WHAT TO PRODUCE =>
For this exercise, please find the lines in the entries that include the word "VectorE" and copy them.

BEGIN

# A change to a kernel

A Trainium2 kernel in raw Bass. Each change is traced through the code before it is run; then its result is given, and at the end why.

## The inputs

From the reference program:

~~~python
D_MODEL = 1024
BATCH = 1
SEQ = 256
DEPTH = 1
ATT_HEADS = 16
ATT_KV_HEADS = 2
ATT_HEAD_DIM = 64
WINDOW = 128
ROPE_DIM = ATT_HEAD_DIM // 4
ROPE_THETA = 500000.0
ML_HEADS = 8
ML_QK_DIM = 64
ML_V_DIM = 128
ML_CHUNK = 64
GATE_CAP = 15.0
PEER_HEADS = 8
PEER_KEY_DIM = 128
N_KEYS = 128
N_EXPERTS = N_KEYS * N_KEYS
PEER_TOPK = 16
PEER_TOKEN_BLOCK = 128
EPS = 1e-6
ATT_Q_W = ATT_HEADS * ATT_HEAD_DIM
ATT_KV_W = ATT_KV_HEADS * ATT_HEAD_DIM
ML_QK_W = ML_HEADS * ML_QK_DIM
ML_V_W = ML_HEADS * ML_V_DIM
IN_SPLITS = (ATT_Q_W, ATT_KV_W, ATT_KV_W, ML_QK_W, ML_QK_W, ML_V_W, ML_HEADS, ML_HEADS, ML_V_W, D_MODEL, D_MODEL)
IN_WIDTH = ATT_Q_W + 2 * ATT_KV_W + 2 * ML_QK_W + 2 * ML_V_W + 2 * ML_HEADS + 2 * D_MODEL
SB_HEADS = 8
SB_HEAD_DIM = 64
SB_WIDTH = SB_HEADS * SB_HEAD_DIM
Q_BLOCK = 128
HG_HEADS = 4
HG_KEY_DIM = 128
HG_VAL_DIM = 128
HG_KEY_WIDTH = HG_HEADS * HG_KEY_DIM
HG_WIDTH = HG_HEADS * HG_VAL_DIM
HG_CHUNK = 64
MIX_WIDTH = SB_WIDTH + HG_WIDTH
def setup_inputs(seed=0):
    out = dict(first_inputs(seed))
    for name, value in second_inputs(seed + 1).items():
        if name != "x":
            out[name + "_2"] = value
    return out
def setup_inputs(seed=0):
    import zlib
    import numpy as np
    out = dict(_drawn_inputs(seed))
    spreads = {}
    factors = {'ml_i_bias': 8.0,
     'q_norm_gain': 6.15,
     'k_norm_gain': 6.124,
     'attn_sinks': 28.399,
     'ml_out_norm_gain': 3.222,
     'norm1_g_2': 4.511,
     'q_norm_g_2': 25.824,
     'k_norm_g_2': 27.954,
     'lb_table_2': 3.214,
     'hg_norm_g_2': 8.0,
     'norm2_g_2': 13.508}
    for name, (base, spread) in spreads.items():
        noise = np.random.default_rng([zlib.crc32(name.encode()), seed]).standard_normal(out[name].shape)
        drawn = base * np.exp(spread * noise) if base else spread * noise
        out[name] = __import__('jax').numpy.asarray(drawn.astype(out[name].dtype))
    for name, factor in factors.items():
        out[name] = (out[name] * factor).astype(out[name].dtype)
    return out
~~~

END
BEGIN

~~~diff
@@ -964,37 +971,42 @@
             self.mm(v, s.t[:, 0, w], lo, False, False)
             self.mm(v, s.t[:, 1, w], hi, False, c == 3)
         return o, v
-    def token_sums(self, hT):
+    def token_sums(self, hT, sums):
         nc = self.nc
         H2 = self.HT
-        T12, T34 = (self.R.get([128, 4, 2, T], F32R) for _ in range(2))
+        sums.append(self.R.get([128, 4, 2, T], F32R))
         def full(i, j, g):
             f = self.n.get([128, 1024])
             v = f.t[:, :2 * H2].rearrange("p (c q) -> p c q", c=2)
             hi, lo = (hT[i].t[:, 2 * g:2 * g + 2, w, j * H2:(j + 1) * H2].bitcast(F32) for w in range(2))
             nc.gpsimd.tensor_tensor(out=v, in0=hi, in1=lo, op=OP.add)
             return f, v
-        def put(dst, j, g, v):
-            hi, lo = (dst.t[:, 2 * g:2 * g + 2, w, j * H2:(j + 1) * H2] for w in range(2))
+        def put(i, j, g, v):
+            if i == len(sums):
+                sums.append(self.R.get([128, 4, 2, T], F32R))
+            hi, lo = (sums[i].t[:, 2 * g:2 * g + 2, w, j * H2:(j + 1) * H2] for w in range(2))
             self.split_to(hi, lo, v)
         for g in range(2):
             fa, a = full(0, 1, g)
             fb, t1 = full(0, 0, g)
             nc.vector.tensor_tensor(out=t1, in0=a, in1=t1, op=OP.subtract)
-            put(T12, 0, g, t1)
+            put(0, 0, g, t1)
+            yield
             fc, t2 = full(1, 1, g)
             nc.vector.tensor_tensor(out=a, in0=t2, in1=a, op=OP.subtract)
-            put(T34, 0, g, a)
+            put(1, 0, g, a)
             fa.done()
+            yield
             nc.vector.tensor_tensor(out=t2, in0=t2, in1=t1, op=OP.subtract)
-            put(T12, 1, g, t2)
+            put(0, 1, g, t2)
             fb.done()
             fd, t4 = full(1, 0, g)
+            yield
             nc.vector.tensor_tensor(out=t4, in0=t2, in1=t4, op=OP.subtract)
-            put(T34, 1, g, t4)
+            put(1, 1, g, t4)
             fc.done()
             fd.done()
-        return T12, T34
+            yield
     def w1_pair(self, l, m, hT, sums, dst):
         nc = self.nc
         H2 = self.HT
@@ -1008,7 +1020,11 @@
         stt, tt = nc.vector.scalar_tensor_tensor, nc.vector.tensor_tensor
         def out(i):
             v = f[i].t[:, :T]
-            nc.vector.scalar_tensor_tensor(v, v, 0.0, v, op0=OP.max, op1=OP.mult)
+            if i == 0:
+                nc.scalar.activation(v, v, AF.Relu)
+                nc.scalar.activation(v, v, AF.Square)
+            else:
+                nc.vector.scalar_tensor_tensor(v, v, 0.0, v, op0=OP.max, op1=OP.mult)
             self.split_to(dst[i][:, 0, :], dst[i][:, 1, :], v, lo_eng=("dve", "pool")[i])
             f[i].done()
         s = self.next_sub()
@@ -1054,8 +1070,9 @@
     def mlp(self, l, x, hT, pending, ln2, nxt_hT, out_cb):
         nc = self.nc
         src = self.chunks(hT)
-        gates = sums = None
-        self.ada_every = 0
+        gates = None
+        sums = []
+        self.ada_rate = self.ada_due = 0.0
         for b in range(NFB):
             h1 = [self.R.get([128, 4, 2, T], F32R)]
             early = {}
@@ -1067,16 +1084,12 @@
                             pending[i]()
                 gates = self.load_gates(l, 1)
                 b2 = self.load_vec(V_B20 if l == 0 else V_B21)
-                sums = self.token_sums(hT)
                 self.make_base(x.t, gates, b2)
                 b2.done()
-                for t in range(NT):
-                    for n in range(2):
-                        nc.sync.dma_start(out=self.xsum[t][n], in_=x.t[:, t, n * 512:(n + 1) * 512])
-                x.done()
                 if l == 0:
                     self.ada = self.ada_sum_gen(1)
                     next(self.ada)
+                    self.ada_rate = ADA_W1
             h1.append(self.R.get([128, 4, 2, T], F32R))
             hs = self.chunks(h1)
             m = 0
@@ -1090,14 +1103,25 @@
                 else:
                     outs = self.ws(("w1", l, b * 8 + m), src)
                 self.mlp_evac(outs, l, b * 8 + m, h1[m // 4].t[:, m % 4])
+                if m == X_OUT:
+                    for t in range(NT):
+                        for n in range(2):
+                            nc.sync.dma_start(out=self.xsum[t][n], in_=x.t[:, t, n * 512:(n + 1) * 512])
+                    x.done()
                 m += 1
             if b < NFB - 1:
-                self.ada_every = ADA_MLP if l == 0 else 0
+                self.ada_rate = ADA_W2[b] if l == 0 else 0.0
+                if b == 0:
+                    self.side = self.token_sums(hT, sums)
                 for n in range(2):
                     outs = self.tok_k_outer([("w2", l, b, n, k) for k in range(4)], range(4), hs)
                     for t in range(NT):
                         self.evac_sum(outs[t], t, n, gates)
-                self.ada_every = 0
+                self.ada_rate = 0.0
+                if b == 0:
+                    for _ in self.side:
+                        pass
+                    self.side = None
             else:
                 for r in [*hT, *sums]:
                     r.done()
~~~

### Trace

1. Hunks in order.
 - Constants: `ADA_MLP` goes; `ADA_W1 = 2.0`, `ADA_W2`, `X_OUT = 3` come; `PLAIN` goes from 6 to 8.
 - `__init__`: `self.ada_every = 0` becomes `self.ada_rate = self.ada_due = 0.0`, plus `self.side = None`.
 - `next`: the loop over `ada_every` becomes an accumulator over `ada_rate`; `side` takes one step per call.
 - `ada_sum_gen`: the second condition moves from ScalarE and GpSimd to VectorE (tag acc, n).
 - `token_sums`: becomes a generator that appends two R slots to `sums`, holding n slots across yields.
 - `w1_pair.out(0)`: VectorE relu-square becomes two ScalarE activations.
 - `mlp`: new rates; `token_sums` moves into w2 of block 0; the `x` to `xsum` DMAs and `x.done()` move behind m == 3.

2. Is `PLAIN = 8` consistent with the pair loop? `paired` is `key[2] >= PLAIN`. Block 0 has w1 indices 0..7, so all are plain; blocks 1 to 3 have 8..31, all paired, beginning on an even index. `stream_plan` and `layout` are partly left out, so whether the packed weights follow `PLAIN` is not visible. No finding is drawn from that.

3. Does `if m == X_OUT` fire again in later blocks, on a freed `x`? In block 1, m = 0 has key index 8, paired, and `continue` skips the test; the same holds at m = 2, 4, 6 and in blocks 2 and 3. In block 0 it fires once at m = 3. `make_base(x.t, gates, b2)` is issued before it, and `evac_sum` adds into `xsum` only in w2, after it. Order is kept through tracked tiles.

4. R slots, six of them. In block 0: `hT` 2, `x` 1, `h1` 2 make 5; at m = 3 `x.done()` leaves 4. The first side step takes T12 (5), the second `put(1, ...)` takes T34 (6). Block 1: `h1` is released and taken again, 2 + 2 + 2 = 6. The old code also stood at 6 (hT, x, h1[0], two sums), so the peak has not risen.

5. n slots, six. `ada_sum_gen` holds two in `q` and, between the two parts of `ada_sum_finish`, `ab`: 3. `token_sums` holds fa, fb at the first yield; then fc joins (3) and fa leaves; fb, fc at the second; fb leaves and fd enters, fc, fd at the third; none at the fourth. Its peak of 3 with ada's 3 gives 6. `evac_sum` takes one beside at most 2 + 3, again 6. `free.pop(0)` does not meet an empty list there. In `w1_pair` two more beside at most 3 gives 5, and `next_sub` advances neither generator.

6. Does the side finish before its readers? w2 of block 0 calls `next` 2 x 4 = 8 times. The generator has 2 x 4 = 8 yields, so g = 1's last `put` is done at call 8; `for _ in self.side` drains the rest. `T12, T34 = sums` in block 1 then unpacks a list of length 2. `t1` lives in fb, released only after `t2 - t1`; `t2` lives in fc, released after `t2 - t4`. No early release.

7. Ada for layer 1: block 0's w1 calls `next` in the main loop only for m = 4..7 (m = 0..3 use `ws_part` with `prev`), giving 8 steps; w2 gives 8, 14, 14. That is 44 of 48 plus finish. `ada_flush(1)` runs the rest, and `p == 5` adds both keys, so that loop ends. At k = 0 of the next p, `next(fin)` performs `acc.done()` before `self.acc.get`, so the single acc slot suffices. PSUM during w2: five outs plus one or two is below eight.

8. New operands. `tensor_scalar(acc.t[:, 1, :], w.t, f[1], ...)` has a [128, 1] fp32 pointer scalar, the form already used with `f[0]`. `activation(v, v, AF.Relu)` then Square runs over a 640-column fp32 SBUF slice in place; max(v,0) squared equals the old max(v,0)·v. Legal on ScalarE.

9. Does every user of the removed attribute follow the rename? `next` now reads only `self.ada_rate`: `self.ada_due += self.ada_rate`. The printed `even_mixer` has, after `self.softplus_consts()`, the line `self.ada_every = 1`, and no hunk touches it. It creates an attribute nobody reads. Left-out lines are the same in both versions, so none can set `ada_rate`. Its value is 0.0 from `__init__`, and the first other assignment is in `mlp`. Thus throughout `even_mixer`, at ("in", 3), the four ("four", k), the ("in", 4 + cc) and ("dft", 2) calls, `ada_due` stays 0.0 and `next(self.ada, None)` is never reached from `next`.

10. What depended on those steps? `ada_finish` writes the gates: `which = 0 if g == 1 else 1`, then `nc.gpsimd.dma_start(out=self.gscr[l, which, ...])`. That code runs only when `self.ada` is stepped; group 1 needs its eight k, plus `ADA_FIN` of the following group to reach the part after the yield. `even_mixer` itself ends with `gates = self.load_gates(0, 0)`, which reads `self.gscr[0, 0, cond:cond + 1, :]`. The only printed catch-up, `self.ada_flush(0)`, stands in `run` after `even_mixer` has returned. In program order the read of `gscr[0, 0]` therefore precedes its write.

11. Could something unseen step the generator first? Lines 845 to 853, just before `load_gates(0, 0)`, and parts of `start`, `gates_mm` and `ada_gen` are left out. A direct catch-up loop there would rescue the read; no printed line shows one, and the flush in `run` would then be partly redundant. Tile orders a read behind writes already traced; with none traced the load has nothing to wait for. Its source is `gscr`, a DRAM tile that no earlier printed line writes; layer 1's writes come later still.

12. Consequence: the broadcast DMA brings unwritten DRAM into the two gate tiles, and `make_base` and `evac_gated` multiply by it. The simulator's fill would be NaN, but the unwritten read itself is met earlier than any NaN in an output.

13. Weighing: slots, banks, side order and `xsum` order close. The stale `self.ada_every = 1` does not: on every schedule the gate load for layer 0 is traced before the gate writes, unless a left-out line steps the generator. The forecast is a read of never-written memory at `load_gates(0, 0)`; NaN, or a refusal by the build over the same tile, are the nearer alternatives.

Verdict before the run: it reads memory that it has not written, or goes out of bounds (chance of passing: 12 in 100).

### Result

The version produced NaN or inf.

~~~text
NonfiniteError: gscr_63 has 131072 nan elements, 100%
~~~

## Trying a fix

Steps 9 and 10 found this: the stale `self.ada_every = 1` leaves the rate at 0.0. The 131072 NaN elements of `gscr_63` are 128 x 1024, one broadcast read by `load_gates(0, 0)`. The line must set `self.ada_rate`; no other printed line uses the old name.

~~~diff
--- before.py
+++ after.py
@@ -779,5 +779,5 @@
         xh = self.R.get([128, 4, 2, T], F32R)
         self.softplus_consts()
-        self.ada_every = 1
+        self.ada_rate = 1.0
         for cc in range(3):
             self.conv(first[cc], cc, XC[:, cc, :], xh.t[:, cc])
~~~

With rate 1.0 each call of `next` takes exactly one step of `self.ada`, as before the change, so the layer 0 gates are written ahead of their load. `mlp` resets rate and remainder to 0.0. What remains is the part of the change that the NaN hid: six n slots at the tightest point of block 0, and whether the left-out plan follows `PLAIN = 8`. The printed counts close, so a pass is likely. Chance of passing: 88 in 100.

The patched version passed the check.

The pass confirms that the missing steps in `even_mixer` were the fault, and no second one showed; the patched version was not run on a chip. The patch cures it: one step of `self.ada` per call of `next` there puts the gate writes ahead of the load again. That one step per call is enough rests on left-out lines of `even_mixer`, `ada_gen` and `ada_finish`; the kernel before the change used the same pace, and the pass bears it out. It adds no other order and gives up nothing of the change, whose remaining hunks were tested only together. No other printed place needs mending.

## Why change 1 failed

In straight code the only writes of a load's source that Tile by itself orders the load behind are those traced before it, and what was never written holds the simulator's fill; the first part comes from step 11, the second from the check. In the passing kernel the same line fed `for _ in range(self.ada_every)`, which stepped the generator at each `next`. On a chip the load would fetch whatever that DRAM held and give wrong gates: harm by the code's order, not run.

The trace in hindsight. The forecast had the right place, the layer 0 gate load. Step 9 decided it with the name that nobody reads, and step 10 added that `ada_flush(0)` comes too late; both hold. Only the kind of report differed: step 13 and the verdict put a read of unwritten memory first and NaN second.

END

SOLVED PROBLEM =>
 - `ada_sum_gen`: the second condition moves from ScalarE and GpSimd to VectorE (tag acc, n).
 - `w1_pair.out(0)`: VectorE relu-square becomes two ScalarE activations.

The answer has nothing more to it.